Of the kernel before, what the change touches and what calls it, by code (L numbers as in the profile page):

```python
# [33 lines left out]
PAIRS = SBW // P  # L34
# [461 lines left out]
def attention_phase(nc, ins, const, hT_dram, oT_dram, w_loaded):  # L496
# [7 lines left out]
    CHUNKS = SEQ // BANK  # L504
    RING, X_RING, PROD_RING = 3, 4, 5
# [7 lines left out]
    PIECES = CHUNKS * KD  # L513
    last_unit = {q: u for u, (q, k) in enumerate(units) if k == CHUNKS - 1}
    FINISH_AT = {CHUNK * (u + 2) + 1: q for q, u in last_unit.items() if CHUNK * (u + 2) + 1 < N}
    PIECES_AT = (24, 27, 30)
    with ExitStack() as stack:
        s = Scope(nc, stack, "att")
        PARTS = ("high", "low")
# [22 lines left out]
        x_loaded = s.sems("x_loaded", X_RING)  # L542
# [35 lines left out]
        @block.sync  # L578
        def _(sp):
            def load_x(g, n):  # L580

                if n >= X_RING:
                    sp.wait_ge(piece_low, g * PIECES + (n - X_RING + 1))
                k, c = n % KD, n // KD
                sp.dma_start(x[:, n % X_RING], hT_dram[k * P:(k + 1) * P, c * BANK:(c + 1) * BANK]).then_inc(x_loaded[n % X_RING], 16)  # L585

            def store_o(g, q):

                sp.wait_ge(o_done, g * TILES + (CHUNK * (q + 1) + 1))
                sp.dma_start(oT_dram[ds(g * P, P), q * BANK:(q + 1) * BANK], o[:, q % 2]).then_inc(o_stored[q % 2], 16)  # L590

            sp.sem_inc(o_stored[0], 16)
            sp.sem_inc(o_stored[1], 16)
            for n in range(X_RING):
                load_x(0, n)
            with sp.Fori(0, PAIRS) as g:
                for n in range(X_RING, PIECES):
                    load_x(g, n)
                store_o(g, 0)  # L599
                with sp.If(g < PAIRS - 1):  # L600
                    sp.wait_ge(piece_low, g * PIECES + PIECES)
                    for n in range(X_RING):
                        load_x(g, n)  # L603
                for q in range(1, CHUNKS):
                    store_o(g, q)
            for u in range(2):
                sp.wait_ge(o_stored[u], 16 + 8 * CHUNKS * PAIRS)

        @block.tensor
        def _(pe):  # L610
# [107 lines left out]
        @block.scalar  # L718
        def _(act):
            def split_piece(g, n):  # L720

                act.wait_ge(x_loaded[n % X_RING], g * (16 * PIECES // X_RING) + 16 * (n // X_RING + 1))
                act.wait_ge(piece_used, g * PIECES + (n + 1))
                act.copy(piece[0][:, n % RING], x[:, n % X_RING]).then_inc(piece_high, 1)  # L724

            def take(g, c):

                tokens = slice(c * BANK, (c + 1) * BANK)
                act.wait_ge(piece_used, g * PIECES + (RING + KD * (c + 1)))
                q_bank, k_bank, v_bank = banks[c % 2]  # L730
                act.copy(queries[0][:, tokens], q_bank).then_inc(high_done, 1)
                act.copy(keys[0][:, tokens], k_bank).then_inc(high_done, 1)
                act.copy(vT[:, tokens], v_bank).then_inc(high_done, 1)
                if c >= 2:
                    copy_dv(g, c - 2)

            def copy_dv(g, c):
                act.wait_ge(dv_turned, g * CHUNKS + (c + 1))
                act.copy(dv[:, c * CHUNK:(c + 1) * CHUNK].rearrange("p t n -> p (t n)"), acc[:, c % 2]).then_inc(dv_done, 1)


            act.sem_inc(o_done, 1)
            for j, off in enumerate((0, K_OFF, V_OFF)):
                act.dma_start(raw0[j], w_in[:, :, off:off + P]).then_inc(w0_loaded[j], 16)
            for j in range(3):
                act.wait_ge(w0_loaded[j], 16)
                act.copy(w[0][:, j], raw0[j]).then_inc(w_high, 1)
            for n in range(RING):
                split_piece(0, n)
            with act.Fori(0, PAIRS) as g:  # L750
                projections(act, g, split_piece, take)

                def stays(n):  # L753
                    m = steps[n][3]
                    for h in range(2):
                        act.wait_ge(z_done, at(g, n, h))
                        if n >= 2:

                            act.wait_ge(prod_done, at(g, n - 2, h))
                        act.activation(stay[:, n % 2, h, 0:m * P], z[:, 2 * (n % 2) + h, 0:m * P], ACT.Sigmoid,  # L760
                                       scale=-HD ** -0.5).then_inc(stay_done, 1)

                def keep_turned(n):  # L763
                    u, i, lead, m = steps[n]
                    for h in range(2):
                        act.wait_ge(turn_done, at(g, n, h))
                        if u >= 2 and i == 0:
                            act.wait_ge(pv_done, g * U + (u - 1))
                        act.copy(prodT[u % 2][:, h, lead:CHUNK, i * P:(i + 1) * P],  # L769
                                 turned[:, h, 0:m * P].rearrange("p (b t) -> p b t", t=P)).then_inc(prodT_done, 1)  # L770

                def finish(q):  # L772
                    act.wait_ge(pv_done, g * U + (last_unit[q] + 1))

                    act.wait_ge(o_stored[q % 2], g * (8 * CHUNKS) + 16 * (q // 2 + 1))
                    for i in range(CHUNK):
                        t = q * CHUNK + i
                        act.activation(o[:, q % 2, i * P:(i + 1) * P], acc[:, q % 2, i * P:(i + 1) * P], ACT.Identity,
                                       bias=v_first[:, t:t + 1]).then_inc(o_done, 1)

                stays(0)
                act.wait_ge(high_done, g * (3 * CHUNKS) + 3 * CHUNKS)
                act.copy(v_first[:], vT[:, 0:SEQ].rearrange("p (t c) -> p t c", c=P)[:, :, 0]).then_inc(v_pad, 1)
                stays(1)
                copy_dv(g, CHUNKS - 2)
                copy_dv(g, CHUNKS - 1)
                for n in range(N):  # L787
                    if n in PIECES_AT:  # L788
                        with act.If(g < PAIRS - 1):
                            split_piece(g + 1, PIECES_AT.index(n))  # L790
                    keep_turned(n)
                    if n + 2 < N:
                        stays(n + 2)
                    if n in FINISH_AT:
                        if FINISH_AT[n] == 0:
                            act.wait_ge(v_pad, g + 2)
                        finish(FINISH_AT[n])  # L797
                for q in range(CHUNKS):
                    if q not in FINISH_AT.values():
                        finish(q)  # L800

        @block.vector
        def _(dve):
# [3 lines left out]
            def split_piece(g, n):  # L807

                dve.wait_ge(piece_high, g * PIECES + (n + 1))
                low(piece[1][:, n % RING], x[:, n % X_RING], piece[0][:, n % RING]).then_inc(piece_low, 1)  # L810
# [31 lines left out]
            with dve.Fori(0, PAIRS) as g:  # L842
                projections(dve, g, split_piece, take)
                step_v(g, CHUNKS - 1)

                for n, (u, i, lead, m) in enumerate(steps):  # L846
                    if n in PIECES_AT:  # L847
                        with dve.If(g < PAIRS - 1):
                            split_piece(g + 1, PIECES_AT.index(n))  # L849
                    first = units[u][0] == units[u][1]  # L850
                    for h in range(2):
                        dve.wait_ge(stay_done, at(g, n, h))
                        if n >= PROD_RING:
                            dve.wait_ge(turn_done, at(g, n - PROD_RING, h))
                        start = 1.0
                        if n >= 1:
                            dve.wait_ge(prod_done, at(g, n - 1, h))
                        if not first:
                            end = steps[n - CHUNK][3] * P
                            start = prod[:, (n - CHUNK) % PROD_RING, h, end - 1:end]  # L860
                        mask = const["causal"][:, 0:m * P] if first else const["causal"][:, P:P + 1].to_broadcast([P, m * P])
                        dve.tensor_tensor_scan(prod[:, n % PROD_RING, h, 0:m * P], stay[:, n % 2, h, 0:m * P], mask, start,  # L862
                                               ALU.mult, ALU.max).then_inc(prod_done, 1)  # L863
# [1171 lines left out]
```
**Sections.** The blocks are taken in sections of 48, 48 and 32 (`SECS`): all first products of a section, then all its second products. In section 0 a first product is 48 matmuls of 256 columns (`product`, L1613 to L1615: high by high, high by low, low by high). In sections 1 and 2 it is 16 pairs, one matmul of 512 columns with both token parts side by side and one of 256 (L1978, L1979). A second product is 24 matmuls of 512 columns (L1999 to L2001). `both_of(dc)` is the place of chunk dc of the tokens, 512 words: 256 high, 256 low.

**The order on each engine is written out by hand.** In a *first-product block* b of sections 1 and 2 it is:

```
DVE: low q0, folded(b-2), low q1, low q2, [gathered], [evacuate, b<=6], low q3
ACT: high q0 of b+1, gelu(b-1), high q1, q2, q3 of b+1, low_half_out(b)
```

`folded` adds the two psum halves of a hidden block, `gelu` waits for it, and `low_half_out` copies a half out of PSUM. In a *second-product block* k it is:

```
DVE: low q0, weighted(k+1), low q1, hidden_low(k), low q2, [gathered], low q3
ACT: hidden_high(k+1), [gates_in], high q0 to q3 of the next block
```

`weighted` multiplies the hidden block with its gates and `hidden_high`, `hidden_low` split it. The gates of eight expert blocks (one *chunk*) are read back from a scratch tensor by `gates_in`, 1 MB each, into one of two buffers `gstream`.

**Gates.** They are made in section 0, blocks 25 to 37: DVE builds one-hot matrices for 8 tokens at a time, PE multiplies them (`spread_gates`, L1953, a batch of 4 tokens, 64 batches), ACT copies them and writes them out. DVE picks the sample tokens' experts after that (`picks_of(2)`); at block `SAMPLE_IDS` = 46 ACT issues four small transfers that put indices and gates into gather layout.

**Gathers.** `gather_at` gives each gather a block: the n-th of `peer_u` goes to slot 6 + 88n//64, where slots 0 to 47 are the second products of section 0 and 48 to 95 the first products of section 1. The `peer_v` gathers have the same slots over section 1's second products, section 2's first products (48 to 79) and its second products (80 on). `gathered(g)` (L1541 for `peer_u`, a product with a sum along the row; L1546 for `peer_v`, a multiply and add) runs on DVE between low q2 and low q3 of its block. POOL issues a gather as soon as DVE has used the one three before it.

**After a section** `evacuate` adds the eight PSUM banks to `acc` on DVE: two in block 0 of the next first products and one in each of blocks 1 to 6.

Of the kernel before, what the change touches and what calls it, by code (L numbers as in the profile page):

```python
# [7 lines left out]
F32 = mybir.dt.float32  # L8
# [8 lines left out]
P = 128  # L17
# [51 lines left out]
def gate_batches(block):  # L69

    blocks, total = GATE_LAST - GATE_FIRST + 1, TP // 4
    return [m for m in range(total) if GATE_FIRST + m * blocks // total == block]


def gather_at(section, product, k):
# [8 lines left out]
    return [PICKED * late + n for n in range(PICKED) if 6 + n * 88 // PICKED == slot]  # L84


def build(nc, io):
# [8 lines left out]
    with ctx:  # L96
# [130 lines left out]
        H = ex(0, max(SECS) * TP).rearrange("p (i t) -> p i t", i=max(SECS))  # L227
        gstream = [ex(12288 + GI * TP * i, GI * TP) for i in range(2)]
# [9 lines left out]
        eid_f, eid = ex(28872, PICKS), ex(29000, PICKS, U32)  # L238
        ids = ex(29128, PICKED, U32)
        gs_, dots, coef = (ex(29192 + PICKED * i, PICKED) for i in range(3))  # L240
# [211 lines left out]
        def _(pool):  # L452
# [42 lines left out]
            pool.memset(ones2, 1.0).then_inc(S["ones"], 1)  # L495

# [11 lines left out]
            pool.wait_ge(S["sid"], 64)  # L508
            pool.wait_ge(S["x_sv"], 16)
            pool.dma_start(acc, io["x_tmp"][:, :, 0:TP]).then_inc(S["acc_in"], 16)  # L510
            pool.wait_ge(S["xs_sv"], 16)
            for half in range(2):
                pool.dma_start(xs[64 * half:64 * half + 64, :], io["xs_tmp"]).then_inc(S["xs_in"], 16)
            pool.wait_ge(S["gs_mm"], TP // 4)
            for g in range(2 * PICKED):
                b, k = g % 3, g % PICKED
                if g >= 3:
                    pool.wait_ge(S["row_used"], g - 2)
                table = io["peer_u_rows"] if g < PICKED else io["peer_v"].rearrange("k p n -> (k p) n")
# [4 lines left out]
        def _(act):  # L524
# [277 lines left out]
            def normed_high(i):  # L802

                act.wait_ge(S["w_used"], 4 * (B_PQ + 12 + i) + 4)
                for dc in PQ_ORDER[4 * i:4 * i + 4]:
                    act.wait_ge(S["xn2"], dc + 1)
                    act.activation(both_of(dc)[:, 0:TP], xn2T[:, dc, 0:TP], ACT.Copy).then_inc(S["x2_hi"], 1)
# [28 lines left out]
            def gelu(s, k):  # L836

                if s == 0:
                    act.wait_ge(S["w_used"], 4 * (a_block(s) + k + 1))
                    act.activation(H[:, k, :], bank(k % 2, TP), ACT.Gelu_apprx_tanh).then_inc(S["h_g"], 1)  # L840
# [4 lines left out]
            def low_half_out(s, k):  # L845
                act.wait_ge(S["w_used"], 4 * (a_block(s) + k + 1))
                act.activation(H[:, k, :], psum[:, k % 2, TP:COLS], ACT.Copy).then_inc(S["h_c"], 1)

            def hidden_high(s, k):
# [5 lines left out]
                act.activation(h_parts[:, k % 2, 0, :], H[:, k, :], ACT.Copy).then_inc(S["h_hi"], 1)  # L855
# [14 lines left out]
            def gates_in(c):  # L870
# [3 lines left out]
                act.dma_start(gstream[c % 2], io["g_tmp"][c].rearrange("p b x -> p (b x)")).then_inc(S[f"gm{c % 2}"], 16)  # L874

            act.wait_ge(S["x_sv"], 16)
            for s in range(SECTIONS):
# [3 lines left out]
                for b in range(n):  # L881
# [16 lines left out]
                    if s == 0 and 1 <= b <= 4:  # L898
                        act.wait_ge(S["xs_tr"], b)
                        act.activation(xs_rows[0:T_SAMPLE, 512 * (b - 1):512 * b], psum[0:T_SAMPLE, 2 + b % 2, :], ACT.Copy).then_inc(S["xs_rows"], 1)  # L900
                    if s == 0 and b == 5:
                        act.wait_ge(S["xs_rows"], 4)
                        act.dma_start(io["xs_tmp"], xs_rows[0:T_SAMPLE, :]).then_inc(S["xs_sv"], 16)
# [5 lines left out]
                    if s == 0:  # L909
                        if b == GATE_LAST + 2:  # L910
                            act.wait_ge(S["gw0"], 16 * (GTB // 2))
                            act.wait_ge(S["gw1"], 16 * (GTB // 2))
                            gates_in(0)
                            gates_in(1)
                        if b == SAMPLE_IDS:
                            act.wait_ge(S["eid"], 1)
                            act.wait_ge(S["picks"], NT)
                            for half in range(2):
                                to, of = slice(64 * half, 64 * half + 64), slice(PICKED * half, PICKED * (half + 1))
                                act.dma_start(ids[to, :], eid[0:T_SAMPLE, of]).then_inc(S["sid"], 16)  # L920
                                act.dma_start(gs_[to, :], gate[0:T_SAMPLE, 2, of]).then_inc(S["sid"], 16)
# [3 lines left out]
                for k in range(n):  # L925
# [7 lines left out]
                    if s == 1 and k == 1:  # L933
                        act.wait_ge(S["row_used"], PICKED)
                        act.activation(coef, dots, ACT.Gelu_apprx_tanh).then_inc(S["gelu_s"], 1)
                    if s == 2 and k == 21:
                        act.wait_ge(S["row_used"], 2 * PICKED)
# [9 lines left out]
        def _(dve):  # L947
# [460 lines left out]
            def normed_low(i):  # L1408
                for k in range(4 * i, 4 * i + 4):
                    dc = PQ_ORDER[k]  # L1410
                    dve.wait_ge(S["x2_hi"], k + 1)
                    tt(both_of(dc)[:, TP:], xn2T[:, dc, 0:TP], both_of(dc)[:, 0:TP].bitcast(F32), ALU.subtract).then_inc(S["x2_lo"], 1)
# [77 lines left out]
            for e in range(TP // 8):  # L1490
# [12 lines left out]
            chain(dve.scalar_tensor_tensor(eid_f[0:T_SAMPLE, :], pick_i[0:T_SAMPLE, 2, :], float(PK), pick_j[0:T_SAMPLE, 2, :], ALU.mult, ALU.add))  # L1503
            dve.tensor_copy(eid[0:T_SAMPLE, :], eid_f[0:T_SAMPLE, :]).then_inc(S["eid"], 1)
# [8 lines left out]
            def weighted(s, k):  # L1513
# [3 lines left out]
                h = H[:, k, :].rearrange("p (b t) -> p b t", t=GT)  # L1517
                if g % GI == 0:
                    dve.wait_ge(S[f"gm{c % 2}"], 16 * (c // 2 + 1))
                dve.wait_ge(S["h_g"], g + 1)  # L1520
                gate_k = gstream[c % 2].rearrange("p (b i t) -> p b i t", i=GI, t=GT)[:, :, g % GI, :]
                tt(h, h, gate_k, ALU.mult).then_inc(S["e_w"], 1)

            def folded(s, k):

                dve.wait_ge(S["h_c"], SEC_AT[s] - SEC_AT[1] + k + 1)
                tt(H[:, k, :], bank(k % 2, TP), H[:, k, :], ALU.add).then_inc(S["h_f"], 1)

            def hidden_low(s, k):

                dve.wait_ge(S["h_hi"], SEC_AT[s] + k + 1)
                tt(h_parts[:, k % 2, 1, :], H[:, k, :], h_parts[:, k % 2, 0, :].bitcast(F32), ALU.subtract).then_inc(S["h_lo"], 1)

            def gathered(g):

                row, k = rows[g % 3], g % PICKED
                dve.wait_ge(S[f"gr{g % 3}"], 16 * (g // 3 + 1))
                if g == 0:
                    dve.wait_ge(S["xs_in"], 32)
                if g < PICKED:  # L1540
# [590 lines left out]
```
────
Whenever the word "else" appears in a line above, copy that line.

                        mask = const["causal"][:, 0:m * P] if first else const["causal"][:, P:P + 1].to_broadcast([P, m * P])
                table = io["peer_u_rows"] if g < PICKED else io["peer_v"].rearrange("k p n -> (k p) n")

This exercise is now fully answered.